Material to process:
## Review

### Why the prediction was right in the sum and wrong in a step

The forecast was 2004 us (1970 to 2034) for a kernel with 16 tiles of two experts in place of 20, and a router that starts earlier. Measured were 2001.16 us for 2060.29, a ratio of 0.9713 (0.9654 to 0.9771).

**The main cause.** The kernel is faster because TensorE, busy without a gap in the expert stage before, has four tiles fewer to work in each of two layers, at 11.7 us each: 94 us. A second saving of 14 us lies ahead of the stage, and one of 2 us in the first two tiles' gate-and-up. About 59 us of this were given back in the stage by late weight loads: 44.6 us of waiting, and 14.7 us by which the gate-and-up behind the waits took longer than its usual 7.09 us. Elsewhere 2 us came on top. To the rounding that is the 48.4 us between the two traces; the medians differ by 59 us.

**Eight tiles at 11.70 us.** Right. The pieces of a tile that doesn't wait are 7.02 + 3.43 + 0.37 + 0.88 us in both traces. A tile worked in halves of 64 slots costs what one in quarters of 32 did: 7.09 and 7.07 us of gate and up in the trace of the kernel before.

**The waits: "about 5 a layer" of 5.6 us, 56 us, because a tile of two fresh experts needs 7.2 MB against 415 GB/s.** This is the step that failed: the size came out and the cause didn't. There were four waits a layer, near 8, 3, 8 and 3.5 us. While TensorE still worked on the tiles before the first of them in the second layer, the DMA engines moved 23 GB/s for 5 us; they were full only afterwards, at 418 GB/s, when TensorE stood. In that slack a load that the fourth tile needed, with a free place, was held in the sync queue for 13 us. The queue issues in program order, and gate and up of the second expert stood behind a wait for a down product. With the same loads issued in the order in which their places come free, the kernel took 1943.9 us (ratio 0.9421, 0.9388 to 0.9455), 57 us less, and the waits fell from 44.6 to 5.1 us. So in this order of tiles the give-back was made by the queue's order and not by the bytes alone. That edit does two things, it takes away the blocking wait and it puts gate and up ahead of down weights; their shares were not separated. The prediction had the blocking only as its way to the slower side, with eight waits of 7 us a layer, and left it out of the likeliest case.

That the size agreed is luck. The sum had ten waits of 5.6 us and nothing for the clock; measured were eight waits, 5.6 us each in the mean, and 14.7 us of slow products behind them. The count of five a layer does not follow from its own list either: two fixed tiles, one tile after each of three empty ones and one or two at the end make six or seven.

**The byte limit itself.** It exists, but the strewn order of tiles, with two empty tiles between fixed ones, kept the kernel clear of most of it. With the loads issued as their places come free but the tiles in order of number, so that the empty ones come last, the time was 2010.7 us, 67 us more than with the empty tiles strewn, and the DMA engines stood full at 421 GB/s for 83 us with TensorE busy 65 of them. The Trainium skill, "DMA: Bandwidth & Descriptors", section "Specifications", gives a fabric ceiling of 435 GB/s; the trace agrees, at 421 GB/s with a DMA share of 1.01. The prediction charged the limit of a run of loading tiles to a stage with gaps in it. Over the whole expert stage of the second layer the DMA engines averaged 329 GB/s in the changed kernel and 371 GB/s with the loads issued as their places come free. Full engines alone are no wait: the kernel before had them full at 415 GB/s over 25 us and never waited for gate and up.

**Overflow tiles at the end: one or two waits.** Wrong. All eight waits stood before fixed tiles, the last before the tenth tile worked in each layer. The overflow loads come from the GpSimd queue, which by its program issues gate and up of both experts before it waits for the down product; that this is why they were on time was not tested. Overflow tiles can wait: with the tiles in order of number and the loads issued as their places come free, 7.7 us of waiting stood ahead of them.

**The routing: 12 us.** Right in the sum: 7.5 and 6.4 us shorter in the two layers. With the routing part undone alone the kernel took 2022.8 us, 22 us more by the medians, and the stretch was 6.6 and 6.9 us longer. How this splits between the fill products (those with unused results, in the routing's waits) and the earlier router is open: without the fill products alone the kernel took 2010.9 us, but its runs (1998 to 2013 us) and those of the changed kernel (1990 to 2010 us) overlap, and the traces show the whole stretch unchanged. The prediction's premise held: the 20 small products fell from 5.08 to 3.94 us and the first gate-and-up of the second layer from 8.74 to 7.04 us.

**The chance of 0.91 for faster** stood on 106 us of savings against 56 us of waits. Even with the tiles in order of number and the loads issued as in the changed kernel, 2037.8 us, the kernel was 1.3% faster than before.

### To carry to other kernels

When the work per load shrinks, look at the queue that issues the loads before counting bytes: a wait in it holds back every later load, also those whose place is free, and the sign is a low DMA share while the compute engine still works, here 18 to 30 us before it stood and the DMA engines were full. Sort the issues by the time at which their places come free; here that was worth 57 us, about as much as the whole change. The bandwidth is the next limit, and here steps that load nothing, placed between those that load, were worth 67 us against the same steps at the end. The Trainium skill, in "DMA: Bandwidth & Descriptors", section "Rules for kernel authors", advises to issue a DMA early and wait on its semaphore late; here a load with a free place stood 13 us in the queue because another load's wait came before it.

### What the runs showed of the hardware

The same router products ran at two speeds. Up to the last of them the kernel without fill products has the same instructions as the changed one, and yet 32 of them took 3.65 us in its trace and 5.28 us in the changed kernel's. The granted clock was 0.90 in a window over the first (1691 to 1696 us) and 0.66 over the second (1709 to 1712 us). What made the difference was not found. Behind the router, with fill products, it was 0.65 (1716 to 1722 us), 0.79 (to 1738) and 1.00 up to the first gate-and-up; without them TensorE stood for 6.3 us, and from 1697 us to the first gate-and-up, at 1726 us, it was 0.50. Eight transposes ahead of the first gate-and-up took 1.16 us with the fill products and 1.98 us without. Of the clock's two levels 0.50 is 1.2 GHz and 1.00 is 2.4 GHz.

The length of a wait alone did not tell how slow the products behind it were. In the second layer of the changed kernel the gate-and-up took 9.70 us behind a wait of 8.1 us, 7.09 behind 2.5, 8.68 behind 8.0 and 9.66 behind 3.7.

What you are asked to do: Lines after the one containing "The forecast was" are not part of the task. Output the entries exactly from their first line through that one.

Result of this exercise:
## Review

### Why the prediction was right in the sum and wrong in a step

The forecast was 2004 us (1970 to 2034) for a kernel with 16 tiles of two experts in place of 20, and a router that starts earlier. Measured were 2001.16 us for 2060.29, a ratio of 0.9713 (0.9654 to 0.9771).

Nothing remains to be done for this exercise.